(Dataset entries)
╔══

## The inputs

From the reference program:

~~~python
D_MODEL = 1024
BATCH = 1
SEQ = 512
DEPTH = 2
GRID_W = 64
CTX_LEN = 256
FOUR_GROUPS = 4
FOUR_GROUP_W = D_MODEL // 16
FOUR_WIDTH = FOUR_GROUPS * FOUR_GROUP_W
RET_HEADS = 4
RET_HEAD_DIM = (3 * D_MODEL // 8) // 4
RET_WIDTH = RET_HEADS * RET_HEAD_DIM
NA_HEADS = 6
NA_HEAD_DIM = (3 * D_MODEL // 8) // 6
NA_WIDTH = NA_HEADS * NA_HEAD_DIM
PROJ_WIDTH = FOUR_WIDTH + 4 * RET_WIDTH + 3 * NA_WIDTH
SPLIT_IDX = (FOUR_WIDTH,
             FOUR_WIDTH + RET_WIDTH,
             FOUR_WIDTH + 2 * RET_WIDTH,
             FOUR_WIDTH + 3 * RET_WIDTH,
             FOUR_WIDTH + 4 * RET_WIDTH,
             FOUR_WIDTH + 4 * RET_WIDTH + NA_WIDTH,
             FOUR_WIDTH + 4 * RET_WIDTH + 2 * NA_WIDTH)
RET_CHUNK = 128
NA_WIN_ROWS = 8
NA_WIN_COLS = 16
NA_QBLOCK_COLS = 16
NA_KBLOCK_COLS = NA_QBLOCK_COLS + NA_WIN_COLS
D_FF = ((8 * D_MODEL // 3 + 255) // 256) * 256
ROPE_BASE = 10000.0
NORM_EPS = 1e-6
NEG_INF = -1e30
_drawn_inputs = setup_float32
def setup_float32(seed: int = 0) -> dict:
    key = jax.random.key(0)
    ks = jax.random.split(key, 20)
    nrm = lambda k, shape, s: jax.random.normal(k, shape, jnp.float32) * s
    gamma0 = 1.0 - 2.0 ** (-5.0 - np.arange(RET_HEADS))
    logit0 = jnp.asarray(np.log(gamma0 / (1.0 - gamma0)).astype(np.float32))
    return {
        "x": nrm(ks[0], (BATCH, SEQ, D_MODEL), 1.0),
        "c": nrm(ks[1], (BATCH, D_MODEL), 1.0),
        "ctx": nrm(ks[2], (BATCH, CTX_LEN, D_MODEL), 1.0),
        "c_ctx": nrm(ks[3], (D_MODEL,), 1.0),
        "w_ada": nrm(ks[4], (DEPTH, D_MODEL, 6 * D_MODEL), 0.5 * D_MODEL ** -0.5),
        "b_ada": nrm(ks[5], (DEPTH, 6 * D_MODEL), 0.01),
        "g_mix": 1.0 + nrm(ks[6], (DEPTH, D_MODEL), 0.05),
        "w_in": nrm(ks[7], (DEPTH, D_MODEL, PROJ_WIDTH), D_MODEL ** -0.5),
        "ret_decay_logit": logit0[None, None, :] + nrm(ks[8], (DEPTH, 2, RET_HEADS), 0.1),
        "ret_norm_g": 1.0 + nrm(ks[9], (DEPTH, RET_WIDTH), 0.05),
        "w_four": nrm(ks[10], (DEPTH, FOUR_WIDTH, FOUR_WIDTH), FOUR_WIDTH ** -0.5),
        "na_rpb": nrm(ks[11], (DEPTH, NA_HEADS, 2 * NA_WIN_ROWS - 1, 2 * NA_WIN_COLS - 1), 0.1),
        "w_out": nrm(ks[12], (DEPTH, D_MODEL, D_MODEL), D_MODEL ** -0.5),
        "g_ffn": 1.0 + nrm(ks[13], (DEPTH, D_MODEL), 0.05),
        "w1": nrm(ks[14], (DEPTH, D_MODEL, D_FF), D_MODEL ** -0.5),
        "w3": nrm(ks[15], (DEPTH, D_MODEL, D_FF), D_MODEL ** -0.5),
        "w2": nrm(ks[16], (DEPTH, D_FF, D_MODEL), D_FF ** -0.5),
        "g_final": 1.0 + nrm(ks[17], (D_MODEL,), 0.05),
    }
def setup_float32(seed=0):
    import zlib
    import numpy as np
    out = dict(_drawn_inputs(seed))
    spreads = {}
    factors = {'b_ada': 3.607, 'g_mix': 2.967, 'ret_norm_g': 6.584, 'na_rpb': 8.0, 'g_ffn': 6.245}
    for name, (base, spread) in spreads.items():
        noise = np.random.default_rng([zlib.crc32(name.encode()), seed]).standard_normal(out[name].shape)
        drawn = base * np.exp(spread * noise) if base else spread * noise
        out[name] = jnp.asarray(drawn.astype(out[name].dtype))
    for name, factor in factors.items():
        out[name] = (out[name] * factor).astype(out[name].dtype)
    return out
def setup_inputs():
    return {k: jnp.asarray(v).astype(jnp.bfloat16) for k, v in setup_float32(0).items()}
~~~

╚══
╔══

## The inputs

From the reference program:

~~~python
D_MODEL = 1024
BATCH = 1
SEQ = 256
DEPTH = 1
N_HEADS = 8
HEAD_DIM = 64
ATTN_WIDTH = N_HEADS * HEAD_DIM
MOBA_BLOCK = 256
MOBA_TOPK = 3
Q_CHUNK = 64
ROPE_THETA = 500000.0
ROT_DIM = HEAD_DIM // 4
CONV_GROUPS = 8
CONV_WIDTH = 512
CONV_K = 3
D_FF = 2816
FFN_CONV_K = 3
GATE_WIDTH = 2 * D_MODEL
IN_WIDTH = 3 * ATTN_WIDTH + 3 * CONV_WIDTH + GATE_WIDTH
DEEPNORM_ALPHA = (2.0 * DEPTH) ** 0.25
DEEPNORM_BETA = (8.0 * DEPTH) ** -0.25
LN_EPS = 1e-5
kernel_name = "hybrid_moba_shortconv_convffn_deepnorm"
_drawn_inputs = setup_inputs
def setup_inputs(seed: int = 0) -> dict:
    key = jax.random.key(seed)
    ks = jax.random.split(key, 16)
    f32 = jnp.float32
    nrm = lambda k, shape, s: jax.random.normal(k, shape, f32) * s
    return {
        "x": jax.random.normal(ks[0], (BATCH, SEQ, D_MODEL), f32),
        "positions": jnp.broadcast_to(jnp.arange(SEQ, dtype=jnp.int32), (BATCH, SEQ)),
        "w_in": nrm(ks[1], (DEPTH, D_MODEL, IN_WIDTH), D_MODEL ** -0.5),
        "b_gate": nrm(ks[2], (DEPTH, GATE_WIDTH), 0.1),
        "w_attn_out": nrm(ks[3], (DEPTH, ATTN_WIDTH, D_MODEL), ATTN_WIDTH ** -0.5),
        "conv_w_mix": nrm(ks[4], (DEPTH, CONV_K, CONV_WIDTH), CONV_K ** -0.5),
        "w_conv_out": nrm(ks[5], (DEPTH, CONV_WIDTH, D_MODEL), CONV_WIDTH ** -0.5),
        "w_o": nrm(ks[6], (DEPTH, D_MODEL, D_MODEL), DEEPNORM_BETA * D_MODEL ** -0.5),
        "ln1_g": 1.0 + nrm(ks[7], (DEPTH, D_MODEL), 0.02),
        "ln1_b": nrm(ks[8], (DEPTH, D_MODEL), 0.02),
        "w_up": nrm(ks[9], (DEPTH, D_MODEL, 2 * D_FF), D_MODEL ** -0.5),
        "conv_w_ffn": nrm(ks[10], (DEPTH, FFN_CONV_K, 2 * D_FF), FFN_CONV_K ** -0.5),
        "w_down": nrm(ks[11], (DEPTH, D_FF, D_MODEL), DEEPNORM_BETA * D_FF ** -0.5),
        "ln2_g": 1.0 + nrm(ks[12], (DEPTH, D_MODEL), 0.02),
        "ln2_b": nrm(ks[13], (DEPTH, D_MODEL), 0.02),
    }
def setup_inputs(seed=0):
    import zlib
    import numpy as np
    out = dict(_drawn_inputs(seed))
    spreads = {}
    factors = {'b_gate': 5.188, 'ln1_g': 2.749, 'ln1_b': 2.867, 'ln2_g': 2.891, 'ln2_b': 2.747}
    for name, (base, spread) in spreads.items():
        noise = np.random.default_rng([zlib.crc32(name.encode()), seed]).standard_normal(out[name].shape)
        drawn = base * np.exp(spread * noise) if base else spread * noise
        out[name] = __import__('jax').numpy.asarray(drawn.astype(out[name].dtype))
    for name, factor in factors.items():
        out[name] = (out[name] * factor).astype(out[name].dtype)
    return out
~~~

╚══
╔══

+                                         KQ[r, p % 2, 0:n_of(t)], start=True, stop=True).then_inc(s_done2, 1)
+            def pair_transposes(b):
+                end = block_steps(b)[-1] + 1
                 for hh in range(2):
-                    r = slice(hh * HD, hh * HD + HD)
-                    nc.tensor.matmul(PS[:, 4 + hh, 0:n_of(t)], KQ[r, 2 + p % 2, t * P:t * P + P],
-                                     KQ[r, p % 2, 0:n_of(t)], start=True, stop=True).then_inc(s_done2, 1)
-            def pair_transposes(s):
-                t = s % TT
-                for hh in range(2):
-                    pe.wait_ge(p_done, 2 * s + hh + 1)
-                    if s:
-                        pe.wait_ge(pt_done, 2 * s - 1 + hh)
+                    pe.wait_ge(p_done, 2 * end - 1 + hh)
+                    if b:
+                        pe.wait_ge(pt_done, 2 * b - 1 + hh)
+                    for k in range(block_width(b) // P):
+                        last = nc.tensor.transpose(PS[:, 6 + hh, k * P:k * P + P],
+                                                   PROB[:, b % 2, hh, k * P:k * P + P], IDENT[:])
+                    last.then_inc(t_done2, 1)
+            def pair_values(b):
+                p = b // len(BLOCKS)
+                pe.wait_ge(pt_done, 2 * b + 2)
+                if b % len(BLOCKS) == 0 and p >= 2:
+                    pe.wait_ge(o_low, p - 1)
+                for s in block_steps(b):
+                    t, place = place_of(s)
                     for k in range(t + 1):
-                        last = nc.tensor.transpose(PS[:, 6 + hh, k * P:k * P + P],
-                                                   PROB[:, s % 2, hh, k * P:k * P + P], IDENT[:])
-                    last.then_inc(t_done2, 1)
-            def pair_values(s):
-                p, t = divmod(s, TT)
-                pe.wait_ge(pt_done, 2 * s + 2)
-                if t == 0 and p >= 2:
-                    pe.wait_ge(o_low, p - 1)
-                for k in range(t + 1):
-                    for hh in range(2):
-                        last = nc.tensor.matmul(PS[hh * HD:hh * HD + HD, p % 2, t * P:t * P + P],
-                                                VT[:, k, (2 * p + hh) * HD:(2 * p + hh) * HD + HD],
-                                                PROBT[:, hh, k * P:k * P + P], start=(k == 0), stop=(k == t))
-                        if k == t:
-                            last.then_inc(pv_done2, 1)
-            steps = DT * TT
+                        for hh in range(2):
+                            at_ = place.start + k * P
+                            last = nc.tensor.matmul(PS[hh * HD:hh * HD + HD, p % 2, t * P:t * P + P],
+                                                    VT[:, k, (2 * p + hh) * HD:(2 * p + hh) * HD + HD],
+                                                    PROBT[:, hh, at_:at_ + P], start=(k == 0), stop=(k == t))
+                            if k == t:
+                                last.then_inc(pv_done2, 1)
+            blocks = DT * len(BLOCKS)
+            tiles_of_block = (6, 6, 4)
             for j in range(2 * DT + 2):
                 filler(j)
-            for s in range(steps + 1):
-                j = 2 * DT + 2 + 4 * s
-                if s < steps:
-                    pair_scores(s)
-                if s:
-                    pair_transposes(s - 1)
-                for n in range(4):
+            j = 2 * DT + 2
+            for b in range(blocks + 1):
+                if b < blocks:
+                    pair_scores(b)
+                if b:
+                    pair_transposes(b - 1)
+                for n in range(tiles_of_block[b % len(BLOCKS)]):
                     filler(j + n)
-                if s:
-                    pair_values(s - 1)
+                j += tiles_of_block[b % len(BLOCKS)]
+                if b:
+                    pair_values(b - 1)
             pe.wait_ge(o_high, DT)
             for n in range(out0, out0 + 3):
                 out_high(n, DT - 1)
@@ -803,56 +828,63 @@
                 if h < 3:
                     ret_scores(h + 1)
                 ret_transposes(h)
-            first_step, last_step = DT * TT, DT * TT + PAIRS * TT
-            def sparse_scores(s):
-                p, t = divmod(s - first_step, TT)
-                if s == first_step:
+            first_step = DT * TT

╚══

▶ WHAT IS BEING ASKED
Using the entries shown above, reproduce verbatim the lines from the line bearing "NEG_INF = -1e30" to the line bearing "gamma0 = 1.0", inclusive.

▶ RESULT
NEG_INF = -1e30
_drawn_inputs = setup_float32
def setup_float32(seed: int = 0) -> dict:
    key = jax.random.key(0)
    ks = jax.random.split(key, 20)
    nrm = lambda k, shape, s: jax.random.normal(k, shape, jnp.float32) * s
    gamma0 = 1.0 - 2.0 ** (-5.0 - np.arange(RET_HEADS))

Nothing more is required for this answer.